• What the exercise asks
Output each line of the data word for word, from the first through the line that holds "- Output semaphores", and leave off whatever follows.

━━ Material to process ━━

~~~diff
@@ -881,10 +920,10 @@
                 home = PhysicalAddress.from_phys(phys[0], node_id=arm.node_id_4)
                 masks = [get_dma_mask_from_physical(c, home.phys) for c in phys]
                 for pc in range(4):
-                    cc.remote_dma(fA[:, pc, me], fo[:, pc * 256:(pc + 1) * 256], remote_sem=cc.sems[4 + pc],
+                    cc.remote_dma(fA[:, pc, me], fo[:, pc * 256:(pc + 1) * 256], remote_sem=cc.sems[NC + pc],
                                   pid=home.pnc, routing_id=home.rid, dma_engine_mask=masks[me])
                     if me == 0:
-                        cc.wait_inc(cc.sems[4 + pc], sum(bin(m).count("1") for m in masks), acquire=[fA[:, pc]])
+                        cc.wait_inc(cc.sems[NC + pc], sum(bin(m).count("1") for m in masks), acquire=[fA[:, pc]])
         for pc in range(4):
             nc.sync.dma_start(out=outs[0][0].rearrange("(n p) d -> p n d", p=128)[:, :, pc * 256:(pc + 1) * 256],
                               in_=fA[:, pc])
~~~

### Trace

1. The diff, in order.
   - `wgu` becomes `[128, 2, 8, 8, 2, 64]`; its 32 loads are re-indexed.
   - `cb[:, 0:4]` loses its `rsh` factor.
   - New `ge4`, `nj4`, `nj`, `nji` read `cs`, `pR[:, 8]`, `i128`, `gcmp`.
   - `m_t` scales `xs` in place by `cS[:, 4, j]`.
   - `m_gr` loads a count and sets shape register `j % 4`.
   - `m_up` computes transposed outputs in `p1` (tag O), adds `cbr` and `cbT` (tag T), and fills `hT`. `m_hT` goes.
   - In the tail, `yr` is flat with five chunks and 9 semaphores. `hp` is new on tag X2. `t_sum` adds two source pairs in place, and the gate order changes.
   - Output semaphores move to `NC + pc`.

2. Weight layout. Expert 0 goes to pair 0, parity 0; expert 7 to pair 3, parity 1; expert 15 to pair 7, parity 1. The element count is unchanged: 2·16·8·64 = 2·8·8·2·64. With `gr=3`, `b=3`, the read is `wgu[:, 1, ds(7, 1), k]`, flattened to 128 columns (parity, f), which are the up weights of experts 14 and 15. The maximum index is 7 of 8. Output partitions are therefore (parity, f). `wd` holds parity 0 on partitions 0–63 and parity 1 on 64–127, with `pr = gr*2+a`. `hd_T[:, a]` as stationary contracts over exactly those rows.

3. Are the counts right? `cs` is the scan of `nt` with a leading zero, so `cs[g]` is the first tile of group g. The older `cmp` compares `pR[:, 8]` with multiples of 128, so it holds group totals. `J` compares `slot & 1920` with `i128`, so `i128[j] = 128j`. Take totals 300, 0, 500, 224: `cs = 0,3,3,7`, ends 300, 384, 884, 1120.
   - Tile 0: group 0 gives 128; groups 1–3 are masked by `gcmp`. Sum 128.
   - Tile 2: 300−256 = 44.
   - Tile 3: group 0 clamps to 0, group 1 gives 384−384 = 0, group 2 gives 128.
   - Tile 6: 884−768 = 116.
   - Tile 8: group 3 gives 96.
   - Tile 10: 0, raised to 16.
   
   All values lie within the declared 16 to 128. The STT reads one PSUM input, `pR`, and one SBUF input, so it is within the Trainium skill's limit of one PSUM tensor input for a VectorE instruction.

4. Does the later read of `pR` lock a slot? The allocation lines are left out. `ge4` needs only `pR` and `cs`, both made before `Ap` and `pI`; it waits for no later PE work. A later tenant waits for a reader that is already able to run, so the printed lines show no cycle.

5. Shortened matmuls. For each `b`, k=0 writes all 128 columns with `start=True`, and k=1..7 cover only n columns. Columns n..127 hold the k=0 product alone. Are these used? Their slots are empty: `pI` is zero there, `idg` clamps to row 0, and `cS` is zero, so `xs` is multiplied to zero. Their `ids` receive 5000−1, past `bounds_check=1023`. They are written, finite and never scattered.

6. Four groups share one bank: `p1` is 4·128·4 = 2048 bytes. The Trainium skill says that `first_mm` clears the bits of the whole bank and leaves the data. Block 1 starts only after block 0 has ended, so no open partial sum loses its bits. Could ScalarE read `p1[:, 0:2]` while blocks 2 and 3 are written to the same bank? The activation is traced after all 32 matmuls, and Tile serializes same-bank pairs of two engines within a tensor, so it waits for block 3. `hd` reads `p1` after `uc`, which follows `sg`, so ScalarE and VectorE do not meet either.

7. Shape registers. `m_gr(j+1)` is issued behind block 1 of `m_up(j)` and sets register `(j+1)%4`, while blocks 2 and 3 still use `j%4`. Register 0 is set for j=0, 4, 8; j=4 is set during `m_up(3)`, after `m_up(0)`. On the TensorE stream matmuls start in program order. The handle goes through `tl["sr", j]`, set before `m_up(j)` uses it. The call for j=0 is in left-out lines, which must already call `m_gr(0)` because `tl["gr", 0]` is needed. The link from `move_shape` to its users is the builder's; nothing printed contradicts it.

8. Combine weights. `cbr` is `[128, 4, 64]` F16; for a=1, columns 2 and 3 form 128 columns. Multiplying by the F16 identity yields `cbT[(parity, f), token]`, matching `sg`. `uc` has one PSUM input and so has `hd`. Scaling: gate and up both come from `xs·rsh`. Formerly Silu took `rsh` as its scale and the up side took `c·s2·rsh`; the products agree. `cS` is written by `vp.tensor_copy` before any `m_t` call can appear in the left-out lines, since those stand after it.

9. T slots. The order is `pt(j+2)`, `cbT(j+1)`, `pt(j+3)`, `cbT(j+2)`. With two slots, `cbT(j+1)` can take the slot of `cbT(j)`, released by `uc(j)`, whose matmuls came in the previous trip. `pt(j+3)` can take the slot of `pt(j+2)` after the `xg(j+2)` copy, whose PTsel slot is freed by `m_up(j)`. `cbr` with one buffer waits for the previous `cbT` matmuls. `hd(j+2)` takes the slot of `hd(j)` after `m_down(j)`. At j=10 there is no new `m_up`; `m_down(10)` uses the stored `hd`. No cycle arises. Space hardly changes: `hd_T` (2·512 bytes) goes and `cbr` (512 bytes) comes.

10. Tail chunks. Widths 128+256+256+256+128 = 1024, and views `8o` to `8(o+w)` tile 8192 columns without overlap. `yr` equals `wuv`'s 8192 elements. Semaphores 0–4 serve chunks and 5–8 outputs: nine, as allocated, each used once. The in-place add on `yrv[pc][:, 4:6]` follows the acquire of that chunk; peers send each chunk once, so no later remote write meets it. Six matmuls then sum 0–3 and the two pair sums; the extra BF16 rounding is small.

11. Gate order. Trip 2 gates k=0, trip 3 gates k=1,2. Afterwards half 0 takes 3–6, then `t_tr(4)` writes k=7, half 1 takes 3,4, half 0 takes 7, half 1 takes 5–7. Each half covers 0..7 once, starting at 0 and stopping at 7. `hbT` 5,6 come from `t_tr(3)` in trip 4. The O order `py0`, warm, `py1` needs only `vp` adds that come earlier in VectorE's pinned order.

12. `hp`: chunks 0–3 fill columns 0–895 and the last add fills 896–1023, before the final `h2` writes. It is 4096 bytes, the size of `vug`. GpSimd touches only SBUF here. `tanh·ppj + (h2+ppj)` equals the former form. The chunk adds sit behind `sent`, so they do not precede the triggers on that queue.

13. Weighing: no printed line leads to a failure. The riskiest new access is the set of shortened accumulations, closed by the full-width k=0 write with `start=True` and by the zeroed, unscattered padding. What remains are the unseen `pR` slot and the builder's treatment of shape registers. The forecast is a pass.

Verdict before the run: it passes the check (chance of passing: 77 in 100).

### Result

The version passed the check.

━━━

• Result of the task
~~~diff
@@ -881,10 +920,10 @@
                 home = PhysicalAddress.from_phys(phys[0], node_id=arm.node_id_4)
                 masks = [get_dma_mask_from_physical(c, home.phys) for c in phys]
                 for pc in range(4):
-                    cc.remote_dma(fA[:, pc, me], fo[:, pc * 256:(pc + 1) * 256], remote_sem=cc.sems[4 + pc],
+                    cc.remote_dma(fA[:, pc, me], fo[:, pc * 256:(pc + 1) * 256], remote_sem=cc.sems[NC + pc],
                                   pid=home.pnc, routing_id=home.rid, dma_engine_mask=masks[me])
                     if me == 0:
-                        cc.wait_inc(cc.sems[4 + pc], sum(bin(m).count("1") for m in masks), acquire=[fA[:, pc]])
+                        cc.wait_inc(cc.sems[NC + pc], sum(bin(m).count("1") for m in masks), acquire=[fA[:, pc]])
         for pc in range(4):
             nc.sync.dma_start(out=outs[0][0].rearrange("(n p) d -> p n d", p=128)[:, :, pc * 256:(pc + 1) * 256],
                               in_=fA[:, pc])
~~~

### Trace

1. The diff, in order.
   - `wgu` becomes `[128, 2, 8, 8, 2, 64]`; its 32 loads are re-indexed.
   - `cb[:, 0:4]` loses its `rsh` factor.
   - New `ge4`, `nj4`, `nj`, `nji` read `cs`, `pR[:, 8]`, `i128`, `gcmp`.
   - `m_t` scales `xs` in place by `cS[:, 4, j]`.
   - `m_gr` loads a count and sets shape register `j % 4`.
   - `m_up` computes transposed outputs in `p1` (tag O), adds `cbr` and `cbT` (tag T), and fills `hT`. `m_hT` goes.
   - In the tail, `yr` is flat with five chunks and 9 semaphores. `hp` is new on tag X2. `t_sum` adds two source pairs in place, and the gate order changes.
   - Output semaphores move to `NC + pc`.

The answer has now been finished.